Collected data entries:
★ ★ ★ ★ ★ ★ ★

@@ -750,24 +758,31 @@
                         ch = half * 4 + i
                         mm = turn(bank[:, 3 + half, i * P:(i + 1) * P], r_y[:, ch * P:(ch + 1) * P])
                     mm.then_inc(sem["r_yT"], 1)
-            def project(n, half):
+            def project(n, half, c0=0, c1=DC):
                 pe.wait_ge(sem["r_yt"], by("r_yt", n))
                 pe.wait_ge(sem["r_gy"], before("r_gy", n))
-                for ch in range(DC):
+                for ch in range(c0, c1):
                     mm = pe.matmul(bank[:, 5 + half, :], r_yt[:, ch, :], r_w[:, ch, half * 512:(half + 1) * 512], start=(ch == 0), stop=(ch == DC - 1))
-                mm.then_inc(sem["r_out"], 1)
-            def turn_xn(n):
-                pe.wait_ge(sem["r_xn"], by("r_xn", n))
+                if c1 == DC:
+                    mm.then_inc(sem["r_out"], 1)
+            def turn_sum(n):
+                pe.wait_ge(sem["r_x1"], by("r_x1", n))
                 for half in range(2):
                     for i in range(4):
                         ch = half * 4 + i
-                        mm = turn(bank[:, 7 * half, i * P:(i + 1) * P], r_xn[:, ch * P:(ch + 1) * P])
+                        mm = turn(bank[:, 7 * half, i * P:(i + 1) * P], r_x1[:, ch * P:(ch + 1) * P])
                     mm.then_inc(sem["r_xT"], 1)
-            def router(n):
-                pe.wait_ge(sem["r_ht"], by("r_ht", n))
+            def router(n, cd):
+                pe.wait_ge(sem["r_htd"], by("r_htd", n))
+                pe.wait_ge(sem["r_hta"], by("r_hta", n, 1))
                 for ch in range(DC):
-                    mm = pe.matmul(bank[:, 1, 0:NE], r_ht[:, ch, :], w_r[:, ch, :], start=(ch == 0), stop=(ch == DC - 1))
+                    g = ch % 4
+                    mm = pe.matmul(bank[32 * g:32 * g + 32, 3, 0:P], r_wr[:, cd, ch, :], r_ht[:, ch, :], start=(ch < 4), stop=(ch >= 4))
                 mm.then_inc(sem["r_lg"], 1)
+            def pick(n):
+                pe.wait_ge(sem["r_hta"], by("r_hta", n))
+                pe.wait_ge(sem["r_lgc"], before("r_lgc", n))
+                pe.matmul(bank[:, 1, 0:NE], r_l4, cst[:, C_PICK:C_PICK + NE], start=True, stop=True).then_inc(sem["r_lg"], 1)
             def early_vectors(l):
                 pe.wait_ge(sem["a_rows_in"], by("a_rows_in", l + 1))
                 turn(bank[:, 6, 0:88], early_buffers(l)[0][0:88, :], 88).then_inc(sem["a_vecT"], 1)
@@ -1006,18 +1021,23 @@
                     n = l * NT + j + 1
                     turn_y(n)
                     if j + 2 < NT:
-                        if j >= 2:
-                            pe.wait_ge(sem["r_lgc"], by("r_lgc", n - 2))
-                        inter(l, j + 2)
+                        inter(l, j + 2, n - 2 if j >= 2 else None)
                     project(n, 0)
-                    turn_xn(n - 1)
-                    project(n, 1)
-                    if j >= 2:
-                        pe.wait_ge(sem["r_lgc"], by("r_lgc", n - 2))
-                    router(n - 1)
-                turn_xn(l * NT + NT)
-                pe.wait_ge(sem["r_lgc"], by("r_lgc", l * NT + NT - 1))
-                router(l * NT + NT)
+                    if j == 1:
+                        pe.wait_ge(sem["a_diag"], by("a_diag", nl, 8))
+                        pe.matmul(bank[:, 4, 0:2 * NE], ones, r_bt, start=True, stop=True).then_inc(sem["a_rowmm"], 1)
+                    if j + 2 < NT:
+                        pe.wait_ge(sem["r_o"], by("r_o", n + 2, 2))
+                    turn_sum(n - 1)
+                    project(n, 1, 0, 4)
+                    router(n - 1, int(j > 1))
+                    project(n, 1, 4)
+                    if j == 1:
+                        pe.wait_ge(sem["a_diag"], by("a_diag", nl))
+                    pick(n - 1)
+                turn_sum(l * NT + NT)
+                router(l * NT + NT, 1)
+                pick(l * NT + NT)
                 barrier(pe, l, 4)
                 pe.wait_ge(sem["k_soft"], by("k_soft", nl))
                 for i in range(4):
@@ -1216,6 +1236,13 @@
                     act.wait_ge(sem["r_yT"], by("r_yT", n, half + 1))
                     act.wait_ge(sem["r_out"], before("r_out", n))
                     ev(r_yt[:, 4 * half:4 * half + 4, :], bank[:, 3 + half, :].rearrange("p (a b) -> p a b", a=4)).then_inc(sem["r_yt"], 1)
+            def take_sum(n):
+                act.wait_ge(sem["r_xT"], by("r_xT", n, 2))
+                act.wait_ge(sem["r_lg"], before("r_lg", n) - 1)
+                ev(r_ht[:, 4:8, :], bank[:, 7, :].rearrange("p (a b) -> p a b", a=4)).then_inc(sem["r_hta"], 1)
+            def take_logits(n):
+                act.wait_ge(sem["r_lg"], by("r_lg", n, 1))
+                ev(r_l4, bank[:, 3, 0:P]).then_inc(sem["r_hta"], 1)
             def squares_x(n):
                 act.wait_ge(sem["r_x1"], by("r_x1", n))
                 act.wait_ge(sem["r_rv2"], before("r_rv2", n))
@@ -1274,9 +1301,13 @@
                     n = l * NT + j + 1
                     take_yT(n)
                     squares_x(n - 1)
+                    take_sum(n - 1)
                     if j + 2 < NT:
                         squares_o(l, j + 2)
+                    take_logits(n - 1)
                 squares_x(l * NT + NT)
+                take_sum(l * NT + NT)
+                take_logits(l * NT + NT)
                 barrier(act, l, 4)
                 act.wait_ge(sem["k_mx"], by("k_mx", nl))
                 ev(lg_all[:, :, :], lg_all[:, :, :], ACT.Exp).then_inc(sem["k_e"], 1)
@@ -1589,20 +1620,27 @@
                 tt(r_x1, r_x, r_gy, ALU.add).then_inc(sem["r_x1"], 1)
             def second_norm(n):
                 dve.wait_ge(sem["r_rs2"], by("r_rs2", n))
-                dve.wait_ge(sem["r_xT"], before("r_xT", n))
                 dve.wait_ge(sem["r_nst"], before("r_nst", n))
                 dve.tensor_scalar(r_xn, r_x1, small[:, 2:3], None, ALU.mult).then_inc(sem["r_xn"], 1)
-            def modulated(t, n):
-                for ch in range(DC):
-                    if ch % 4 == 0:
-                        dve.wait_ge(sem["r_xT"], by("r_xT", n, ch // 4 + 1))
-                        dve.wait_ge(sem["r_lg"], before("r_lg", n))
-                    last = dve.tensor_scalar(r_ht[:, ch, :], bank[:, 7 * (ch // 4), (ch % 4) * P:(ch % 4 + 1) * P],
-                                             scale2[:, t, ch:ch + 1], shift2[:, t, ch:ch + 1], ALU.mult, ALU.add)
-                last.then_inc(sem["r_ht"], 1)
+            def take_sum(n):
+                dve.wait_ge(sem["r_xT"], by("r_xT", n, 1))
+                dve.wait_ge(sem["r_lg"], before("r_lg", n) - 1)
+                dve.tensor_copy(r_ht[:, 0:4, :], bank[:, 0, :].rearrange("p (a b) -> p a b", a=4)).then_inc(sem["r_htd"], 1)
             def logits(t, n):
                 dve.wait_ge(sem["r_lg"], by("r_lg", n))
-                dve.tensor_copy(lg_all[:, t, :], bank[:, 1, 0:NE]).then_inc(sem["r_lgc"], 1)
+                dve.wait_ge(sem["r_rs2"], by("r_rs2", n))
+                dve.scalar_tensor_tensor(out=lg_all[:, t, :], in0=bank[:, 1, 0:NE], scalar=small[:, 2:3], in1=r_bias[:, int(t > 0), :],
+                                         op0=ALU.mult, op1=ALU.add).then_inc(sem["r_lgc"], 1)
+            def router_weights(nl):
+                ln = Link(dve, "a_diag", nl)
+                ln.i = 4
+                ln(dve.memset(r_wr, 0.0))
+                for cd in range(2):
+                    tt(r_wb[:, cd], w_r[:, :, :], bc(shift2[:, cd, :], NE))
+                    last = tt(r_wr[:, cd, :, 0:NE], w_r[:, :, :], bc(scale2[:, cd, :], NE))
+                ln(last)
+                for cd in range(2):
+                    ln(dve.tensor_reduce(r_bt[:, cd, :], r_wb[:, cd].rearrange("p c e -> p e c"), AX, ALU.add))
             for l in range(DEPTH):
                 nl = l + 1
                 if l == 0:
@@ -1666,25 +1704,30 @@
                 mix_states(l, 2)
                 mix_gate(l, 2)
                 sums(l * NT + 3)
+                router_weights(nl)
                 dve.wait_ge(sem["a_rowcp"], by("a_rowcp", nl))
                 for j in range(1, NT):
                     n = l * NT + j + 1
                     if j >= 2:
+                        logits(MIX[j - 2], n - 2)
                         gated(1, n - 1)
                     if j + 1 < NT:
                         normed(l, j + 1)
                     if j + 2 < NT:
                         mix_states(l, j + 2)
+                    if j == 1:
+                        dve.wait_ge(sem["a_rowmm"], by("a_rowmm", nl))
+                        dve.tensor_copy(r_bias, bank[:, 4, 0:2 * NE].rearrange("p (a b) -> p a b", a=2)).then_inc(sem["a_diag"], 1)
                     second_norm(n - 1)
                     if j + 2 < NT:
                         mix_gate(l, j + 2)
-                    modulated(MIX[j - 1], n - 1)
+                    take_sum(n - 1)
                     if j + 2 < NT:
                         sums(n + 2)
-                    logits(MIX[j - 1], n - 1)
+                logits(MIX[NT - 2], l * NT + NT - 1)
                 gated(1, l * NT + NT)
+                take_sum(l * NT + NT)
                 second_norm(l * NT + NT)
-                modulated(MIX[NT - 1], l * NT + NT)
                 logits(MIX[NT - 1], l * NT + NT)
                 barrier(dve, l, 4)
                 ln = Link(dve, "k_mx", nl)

★ ★ ★ ★ ★ ★ ★

Exercise objective: Filter the records down to the lines that contain the string "mult", and copy those lines.

Result for this exercise:
                 dve.tensor_scalar(r_xn, r_x1, small[:, 2:3], None, ALU.mult).then_inc(sem["r_xn"], 1)
-                                             scale2[:, t, ch:ch + 1], shift2[:, t, ch:ch + 1], ALU.mult, ALU.add)
+                                         op0=ALU.mult, op1=ALU.add).then_inc(sem["r_lgc"], 1)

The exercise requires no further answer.